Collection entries
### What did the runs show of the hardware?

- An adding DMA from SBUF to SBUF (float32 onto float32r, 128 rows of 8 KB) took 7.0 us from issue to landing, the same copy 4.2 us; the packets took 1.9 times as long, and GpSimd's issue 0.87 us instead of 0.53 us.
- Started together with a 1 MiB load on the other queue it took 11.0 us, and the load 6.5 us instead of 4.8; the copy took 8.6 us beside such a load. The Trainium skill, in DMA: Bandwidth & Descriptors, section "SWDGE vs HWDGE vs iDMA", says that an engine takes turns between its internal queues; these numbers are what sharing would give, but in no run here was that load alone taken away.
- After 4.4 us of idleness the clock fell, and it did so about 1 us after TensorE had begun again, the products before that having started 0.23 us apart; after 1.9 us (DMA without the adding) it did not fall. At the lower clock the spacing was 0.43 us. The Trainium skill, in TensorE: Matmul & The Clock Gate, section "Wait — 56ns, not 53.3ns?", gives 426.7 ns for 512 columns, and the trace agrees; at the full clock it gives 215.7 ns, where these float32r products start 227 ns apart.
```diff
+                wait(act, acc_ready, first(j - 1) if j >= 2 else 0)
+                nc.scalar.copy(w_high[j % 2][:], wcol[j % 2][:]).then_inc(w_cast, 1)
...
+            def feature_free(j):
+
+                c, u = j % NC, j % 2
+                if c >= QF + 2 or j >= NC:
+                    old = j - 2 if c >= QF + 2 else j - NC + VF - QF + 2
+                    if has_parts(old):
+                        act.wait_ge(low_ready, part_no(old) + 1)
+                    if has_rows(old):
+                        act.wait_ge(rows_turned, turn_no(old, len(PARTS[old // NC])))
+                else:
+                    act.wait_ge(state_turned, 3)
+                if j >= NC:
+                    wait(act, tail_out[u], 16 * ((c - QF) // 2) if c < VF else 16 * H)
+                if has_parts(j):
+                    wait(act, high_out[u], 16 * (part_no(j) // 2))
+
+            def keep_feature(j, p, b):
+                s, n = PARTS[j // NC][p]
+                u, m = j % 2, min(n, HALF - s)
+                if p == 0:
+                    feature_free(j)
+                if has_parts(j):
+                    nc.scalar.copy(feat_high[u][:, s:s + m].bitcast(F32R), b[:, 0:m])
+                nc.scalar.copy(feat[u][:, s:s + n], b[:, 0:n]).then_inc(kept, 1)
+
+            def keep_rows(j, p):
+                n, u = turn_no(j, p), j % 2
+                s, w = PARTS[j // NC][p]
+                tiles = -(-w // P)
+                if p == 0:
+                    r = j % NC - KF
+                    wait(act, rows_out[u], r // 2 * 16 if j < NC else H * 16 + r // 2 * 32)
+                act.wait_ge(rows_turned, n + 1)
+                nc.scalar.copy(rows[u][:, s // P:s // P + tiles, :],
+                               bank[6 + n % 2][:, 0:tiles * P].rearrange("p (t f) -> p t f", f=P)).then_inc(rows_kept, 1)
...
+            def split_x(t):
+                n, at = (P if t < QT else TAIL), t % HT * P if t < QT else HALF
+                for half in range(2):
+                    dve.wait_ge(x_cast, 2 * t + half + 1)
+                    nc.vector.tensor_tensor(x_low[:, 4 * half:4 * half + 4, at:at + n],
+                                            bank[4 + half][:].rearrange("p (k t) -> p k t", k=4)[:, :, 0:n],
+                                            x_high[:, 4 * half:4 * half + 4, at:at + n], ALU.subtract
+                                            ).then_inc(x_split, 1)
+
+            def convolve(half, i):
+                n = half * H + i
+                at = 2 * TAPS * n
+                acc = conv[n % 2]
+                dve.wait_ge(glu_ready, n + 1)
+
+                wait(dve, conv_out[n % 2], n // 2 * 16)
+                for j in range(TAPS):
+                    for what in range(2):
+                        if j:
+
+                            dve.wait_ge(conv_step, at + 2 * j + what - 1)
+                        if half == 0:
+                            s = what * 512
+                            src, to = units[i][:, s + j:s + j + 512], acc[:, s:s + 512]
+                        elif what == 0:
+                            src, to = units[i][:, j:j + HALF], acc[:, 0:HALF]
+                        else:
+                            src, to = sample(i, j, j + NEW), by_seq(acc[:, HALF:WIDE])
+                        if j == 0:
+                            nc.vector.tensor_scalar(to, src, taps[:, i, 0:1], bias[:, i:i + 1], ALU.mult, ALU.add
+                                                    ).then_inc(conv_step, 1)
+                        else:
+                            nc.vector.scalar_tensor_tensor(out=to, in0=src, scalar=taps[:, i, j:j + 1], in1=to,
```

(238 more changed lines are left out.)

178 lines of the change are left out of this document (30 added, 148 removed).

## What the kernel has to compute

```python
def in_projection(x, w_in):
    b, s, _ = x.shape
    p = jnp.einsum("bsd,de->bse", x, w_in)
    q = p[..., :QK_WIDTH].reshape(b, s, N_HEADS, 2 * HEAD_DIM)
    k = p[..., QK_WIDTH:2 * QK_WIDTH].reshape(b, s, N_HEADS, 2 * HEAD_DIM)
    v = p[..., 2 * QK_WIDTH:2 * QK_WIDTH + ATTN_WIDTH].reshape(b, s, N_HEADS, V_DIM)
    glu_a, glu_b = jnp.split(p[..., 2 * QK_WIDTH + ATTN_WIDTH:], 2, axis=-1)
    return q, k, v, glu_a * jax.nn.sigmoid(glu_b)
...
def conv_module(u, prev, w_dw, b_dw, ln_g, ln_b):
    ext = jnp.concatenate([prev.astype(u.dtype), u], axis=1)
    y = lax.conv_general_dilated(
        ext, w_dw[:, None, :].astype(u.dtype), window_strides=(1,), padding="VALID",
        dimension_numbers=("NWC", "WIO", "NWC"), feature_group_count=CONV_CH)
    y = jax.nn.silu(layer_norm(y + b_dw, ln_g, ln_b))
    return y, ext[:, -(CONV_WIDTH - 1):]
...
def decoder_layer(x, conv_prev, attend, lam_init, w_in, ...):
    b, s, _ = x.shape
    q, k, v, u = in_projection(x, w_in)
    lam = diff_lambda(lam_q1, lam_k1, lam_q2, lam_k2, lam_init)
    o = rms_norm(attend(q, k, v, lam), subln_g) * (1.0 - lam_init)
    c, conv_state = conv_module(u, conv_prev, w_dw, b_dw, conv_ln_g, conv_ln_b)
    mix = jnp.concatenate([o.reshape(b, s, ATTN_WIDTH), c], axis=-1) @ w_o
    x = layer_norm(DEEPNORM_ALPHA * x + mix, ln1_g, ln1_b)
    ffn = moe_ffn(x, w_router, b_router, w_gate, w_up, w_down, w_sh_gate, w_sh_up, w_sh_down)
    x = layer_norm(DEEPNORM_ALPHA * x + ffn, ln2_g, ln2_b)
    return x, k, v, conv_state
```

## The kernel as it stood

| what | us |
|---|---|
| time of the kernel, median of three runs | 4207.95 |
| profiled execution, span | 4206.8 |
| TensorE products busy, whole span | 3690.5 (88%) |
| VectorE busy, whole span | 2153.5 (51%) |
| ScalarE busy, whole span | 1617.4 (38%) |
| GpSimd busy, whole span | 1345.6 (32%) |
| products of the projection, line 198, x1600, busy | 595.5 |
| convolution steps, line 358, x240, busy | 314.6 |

-- TASK DIRECTIONS --
The number alone is wanted: how many lines of the records above include the string "bank".

-- FINAL ANSWER --
2